** TASK STATEMENT **
In the entries below, find the line with "tiles in tags" and the line with "- Call sites". Print those two and everything between them exactly, and nothing else.
== Segment start ==
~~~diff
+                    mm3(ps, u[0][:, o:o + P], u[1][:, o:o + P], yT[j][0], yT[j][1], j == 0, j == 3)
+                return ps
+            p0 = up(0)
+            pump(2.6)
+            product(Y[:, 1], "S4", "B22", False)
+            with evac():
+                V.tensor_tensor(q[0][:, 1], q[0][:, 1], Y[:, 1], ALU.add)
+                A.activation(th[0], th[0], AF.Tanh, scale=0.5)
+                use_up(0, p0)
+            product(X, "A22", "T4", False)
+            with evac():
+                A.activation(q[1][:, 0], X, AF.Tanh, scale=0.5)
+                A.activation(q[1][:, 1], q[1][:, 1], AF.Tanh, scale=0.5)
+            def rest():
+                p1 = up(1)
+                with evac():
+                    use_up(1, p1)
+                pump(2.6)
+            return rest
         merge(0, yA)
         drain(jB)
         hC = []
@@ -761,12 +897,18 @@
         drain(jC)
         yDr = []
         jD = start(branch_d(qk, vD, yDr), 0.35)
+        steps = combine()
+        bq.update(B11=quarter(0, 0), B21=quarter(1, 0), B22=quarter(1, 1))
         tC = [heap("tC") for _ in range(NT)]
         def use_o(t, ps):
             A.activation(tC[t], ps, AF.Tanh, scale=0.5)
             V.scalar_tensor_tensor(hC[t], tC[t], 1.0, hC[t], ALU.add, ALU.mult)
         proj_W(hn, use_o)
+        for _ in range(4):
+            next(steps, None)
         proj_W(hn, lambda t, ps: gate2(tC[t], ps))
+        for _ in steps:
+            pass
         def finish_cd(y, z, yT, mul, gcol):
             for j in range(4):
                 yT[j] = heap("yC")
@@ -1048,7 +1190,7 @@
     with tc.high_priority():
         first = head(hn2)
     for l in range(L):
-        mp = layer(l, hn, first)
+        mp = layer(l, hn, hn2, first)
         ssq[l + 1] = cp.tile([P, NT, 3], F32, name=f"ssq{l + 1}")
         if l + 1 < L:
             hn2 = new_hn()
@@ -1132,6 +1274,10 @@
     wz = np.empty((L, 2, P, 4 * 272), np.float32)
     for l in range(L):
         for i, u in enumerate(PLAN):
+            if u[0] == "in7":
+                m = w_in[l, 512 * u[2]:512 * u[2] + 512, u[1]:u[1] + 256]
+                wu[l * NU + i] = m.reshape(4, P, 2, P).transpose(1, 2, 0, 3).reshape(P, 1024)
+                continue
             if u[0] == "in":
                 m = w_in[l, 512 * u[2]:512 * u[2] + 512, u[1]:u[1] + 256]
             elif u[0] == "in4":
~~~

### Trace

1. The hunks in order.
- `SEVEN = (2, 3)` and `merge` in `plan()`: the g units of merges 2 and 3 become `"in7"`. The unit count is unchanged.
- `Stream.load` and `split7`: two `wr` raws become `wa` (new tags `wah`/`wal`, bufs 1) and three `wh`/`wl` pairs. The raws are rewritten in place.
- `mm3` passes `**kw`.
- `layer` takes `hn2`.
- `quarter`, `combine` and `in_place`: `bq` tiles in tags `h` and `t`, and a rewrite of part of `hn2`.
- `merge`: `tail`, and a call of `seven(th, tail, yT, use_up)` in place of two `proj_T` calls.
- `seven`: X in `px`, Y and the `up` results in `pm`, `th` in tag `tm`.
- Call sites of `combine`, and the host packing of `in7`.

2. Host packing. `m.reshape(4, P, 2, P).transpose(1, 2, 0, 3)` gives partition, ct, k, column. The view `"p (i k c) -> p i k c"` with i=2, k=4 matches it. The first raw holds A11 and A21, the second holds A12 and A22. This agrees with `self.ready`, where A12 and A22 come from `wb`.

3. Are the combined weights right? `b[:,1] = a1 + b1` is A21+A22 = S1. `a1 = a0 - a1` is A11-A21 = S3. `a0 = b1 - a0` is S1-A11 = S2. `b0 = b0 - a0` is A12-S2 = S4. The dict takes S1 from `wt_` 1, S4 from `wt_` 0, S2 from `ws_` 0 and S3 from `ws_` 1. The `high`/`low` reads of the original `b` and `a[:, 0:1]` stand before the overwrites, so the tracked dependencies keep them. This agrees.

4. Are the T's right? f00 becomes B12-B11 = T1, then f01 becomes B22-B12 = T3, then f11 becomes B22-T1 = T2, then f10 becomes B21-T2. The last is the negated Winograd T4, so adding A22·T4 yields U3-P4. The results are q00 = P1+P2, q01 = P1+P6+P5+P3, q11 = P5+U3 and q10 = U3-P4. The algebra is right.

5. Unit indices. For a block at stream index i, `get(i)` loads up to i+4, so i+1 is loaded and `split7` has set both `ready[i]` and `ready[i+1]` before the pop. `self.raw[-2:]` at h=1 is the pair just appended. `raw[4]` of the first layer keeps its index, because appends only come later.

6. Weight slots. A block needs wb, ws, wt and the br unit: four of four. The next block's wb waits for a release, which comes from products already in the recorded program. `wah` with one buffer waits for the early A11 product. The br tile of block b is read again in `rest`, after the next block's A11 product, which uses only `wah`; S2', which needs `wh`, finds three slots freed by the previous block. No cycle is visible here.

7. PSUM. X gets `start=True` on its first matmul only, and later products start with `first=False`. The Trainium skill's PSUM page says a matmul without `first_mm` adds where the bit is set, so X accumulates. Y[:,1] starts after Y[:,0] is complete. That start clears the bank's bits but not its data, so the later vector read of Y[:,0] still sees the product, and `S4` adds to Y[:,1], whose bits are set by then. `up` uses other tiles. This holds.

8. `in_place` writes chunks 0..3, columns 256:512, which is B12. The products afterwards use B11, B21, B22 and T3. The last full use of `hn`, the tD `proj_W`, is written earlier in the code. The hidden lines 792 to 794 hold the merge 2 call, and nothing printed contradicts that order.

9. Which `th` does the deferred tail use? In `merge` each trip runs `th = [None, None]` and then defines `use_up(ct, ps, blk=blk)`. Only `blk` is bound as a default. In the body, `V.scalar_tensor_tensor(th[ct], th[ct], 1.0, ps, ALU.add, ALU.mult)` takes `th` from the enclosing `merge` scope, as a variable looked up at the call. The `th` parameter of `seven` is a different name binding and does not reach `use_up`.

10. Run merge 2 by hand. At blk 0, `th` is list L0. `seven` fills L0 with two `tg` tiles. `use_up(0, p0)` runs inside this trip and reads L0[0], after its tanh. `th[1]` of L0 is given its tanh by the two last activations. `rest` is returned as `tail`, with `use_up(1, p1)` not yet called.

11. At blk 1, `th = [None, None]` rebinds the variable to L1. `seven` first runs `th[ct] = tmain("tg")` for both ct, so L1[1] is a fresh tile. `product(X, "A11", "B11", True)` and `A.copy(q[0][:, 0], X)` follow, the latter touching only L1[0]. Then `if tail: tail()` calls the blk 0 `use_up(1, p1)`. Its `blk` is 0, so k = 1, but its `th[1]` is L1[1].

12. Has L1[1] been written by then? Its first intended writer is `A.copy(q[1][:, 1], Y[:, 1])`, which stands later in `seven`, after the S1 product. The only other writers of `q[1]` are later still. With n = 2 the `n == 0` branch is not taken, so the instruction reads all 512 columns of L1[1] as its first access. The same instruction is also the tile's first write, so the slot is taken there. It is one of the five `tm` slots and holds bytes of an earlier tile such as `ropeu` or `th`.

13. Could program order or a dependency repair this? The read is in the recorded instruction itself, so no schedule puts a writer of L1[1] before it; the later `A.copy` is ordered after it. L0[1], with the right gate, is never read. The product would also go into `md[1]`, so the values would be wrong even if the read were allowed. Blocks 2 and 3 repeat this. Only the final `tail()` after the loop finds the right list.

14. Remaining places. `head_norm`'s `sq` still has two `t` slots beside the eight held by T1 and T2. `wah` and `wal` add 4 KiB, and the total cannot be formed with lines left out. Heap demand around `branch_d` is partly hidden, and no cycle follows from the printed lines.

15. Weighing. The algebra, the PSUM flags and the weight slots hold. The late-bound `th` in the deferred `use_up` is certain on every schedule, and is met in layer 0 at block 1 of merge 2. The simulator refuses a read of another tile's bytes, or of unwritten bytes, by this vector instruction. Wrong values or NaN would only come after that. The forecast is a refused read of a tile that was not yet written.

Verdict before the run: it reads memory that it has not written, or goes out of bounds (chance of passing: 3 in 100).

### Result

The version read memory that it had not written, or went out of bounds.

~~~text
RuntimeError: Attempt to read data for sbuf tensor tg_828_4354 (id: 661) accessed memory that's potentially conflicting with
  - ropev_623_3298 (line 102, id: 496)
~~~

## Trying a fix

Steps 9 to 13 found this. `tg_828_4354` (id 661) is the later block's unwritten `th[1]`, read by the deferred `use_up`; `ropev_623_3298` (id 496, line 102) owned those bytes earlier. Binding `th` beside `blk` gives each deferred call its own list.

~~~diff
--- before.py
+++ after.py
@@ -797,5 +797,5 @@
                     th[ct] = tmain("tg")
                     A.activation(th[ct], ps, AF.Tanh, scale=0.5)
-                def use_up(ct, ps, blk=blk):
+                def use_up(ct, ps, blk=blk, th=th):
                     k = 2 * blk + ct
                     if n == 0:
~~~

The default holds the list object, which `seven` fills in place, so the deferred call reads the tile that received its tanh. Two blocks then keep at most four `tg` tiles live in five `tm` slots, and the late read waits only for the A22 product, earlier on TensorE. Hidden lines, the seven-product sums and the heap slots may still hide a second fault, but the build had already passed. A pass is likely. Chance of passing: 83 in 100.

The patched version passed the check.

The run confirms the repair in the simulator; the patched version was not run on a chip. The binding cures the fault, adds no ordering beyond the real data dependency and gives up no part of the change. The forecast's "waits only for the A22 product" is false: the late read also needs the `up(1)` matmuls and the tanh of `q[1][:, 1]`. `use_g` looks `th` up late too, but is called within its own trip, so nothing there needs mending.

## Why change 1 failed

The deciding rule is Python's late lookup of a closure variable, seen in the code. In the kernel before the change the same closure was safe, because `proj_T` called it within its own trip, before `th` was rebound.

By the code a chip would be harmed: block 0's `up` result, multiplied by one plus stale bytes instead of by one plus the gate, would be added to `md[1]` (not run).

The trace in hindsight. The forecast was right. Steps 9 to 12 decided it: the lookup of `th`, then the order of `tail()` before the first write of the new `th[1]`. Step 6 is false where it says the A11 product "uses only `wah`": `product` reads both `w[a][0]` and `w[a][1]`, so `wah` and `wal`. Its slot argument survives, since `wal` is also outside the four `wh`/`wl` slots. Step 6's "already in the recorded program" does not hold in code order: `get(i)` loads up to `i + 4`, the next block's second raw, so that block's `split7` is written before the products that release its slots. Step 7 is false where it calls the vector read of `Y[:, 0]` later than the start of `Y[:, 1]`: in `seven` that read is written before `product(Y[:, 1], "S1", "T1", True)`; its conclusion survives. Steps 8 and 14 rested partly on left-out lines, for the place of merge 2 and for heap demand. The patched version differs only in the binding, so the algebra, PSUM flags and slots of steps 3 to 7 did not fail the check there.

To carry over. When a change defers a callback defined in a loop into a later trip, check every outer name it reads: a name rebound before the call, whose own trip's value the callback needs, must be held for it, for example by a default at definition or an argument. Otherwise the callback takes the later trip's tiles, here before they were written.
== Segment end ==
** RESULT OF THIS EXERCISE **
- `quarter`, `combine` and `in_place`: `bq` tiles in tags `h` and `t`, and a rewrite of part of `hn2`.
- `merge`: `tail`, and a call of `seven(th, tail, yT, use_up)` in place of two `proj_T` calls.
- `seven`: X in `px`, Y and the `up` results in `pm`, `th` in tag `tm`.
- Call sites of `combine`, and the host packing of `in7`.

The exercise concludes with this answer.